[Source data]
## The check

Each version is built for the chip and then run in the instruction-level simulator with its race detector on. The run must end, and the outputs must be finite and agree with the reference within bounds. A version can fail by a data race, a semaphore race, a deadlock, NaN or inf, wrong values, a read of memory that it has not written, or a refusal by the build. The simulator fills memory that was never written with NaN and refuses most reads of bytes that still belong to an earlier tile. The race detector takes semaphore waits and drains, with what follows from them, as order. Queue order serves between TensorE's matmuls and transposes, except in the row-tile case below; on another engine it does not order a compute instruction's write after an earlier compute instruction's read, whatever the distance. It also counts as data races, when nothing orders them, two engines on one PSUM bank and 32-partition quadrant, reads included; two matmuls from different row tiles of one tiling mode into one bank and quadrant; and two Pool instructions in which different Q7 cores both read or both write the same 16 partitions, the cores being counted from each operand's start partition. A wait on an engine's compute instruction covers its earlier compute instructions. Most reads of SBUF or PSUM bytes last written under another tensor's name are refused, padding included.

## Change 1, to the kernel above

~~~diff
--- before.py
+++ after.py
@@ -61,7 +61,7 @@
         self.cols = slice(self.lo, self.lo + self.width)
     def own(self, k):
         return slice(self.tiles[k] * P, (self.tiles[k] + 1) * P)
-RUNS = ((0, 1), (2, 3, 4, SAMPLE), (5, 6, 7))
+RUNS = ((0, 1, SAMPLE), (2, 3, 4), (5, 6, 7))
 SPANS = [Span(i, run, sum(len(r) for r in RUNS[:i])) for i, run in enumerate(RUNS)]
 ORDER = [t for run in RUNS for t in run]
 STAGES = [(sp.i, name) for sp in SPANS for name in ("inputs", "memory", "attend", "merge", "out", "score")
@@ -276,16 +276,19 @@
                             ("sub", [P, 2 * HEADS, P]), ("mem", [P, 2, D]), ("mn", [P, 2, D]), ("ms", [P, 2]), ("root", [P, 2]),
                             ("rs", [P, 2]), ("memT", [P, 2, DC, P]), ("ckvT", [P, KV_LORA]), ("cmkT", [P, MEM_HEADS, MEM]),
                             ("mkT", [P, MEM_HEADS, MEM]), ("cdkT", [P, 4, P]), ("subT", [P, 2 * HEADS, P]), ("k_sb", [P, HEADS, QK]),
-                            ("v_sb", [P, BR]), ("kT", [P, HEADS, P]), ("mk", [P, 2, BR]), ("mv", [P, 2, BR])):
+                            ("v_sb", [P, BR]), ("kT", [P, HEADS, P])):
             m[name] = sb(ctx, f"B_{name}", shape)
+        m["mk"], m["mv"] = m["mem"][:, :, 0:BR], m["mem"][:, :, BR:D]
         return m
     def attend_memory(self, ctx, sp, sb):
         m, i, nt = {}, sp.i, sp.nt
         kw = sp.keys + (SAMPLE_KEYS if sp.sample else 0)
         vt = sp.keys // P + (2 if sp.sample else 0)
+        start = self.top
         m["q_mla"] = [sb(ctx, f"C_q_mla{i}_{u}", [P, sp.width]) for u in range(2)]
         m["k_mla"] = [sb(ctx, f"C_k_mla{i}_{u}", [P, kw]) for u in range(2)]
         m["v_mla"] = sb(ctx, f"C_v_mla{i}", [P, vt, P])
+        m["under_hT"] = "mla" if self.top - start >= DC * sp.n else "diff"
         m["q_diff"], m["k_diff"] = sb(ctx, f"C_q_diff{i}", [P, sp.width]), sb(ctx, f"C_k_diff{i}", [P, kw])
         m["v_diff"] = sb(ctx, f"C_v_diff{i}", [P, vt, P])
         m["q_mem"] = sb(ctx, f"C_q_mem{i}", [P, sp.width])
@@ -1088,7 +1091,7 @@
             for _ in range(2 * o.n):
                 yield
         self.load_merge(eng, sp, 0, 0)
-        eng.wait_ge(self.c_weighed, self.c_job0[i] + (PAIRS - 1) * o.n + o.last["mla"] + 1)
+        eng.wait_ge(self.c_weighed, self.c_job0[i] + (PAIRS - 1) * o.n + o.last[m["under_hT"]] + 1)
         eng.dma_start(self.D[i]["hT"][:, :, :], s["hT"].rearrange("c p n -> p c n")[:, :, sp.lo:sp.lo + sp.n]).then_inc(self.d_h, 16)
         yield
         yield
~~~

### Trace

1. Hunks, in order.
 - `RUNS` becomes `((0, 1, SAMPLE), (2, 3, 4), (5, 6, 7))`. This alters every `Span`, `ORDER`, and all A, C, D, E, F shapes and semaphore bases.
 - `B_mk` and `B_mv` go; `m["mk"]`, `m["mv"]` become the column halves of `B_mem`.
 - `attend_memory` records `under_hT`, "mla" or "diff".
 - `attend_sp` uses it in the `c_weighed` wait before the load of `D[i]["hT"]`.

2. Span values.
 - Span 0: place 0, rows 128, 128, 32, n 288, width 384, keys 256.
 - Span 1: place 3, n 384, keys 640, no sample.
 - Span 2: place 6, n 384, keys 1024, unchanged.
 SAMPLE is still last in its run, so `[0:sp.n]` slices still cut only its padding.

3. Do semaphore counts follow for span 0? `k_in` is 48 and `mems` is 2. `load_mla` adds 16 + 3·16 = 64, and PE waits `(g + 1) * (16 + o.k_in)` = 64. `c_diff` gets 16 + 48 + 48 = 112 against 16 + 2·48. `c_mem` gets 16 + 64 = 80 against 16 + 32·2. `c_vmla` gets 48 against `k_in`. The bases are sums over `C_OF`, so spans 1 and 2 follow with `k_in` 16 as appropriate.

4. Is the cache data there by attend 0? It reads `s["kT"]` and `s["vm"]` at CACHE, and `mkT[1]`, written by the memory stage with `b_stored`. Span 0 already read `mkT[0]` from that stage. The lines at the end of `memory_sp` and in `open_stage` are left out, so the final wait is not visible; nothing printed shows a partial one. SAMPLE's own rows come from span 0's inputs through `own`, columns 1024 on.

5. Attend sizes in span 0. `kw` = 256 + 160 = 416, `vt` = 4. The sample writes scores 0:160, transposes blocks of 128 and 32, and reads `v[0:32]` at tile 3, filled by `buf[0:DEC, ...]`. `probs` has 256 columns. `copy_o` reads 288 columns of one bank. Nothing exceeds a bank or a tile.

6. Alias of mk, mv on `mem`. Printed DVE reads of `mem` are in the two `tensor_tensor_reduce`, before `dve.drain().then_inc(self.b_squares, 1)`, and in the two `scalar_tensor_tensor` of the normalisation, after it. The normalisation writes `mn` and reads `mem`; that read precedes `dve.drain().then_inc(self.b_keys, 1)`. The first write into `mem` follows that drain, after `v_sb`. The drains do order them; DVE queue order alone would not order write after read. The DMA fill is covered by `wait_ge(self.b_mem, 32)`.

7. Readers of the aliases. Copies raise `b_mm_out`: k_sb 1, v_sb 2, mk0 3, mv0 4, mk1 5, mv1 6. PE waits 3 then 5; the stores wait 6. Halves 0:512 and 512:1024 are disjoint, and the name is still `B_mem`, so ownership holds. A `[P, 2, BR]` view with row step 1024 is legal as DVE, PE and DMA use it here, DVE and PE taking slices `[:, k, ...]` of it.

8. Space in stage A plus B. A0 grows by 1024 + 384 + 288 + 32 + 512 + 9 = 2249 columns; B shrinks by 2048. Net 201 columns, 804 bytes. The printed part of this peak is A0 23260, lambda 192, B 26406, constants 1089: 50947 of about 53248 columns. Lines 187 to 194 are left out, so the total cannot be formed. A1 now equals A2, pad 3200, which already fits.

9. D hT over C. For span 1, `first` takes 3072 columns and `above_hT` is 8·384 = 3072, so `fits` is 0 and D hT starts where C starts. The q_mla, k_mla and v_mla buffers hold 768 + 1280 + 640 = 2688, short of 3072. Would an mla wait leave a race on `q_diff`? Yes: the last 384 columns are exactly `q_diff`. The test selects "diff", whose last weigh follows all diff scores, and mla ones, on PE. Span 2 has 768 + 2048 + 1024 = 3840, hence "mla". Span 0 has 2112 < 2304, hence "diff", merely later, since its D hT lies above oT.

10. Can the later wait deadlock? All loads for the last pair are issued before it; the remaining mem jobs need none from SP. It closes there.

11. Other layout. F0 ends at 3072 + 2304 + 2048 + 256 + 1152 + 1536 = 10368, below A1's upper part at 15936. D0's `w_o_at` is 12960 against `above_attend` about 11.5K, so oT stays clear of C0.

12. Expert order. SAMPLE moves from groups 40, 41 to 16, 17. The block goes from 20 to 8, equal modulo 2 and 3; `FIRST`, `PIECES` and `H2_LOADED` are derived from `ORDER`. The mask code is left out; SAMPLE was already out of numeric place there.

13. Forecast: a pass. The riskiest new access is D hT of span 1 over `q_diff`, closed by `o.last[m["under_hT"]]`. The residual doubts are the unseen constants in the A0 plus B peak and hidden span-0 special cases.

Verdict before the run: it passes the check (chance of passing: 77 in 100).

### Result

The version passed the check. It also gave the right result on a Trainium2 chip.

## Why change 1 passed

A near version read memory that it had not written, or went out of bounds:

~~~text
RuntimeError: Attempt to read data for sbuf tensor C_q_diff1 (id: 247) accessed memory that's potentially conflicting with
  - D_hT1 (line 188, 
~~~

**Work to be completed:**
Your answer must be an exact transcription of the lines from the one containing "RuntimeError: Attempt to" through the last line of the records above, and nothing else.

**Result for this exercise:**
RuntimeError: Attempt to read data for sbuf tensor C_q_diff1 (id: 247) accessed memory that's potentially conflicting with
  - D_hT1 (line 188, 
~~~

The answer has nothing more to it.